• [What to do]: For the listing below, give the count of lines containing the string "scores" and nothing else.

• [Excerpted records]:
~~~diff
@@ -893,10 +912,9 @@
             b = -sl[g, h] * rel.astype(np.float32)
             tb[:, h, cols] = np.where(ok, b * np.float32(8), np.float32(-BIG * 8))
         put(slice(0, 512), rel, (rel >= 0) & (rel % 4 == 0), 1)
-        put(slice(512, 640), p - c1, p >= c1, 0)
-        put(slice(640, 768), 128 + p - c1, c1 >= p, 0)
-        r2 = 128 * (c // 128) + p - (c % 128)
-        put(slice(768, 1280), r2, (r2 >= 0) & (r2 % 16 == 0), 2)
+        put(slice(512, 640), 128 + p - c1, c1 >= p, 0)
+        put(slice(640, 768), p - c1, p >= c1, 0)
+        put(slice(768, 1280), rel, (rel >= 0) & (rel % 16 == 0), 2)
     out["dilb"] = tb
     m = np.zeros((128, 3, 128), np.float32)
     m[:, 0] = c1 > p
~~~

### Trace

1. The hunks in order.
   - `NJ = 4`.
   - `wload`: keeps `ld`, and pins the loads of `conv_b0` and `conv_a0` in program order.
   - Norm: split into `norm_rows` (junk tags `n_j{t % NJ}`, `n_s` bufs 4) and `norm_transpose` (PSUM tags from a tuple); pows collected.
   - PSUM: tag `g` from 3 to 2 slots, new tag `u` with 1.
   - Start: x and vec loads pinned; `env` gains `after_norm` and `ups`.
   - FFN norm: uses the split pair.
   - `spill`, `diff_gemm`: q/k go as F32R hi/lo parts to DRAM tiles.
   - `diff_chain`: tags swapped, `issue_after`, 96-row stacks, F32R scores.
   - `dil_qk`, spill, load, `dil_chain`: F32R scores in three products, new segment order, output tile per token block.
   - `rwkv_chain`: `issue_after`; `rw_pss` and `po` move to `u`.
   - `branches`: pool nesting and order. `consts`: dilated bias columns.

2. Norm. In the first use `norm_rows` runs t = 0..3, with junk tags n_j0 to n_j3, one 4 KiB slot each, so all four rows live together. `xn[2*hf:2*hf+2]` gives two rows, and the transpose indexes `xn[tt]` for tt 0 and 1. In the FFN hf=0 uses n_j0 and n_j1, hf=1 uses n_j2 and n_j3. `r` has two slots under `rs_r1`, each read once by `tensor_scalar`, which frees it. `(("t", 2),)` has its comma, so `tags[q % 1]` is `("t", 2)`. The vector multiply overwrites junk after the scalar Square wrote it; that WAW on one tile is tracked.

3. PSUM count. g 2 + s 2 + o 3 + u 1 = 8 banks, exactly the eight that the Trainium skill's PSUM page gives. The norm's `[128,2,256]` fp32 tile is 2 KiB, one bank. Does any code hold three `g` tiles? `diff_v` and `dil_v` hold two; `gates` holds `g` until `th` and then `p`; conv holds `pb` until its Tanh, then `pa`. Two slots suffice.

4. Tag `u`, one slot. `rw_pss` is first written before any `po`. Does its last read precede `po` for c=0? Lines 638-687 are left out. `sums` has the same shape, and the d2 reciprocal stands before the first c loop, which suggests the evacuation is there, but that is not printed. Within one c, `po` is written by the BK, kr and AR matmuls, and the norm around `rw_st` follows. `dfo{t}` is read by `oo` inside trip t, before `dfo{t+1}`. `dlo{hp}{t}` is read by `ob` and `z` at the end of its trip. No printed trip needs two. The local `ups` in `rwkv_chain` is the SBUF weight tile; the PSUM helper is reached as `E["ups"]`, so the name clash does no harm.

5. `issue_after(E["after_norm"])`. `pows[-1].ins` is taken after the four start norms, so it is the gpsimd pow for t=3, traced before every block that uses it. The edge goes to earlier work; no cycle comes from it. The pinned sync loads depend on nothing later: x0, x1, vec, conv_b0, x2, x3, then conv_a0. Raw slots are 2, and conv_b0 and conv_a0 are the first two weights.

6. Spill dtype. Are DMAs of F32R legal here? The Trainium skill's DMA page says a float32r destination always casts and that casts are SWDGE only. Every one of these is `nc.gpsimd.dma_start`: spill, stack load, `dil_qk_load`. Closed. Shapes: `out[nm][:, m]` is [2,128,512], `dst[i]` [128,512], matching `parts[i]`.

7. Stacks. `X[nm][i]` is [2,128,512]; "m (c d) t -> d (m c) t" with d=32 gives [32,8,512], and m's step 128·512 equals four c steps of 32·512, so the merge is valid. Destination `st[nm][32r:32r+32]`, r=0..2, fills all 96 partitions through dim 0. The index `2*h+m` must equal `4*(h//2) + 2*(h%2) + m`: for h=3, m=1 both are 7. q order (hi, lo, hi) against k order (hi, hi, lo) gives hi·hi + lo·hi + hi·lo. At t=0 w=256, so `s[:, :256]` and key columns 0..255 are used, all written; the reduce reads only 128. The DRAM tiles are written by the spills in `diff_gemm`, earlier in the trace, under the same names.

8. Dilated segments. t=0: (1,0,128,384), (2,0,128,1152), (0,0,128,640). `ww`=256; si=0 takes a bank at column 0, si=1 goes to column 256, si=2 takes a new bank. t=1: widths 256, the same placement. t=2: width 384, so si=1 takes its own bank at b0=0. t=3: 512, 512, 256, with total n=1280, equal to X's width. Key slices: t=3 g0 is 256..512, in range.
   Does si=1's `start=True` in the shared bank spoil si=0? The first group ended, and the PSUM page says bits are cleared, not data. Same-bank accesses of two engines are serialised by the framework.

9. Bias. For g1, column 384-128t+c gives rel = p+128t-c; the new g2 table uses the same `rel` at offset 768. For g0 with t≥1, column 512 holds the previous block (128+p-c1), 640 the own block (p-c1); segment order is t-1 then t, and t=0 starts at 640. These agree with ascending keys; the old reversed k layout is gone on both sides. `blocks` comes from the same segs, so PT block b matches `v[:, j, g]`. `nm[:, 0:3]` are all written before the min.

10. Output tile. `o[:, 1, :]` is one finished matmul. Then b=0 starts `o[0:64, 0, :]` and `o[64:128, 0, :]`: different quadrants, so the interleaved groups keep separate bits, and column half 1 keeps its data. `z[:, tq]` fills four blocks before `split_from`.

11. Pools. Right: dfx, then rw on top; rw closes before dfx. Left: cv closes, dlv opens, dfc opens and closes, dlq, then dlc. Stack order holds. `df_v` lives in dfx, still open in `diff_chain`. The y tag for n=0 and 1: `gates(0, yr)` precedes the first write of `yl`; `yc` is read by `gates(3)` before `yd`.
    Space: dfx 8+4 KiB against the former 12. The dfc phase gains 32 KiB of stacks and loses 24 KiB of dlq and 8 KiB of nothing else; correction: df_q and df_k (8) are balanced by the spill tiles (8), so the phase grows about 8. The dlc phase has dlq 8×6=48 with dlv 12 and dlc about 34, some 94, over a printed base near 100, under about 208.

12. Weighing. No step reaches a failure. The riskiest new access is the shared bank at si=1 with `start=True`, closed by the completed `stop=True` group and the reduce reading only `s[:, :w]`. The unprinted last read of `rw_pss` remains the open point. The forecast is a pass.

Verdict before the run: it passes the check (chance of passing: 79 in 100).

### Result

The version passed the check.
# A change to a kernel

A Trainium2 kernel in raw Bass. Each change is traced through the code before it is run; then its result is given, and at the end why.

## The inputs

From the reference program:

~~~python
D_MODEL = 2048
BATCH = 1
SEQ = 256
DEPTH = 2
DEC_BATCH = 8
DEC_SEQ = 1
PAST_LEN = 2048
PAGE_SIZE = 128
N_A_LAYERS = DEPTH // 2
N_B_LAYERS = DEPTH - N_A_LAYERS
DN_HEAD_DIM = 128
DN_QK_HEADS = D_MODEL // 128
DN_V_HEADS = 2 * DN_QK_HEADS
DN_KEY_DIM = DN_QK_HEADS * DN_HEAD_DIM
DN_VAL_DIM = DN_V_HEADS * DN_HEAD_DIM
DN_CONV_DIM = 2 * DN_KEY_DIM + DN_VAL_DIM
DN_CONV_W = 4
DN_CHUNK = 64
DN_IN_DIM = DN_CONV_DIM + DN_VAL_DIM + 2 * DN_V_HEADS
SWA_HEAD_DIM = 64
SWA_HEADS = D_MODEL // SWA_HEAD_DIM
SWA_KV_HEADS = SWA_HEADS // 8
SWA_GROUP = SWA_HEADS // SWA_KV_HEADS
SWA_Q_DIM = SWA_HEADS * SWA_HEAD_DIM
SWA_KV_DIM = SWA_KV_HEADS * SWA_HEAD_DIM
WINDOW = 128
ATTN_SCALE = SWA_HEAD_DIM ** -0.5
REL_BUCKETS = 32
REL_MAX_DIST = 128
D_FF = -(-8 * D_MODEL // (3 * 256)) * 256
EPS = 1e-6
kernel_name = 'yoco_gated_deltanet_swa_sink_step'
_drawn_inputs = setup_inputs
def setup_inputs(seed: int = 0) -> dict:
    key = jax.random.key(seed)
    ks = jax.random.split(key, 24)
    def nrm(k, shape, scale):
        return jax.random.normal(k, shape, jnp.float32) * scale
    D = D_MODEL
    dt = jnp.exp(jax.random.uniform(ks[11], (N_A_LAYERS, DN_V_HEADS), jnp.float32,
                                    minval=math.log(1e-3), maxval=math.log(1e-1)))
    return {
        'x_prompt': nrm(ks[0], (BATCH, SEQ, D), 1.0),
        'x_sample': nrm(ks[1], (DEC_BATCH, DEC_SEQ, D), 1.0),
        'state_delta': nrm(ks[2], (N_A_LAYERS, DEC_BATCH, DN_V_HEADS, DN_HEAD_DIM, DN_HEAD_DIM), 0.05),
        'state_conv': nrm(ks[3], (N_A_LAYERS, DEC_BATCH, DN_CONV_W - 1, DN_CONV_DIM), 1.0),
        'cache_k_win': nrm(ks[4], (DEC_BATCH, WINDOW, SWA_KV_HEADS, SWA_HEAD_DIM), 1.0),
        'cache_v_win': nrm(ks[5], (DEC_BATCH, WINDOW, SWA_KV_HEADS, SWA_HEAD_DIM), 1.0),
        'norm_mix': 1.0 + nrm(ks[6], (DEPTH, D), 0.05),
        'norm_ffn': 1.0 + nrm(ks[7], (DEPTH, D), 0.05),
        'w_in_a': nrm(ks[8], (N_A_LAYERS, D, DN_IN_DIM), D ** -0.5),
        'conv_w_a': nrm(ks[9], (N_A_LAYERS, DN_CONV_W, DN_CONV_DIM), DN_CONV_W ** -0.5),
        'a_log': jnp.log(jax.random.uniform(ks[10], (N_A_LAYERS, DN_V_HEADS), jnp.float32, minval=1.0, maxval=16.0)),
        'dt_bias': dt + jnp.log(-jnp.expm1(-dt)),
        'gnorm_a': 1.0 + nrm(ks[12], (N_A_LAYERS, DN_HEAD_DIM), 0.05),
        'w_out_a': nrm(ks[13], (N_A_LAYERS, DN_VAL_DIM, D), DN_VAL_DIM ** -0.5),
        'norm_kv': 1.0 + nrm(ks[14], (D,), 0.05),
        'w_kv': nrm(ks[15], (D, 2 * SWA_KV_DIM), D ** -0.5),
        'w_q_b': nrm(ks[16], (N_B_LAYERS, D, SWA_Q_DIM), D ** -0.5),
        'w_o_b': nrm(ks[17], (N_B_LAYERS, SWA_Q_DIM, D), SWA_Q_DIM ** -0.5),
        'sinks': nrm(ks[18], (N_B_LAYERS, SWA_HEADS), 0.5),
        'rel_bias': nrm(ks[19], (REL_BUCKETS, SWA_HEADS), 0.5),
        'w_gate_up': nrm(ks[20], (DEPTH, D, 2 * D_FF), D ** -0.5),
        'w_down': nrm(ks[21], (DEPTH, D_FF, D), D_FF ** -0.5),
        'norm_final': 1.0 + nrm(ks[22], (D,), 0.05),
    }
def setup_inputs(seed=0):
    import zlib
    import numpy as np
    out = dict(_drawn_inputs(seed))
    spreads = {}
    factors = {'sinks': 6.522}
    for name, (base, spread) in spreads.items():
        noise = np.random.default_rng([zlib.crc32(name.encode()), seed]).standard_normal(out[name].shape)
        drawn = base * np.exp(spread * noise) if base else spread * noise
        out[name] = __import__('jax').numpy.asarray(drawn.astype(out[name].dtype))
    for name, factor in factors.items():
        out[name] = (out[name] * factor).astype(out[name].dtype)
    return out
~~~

• [Result of the task]: 2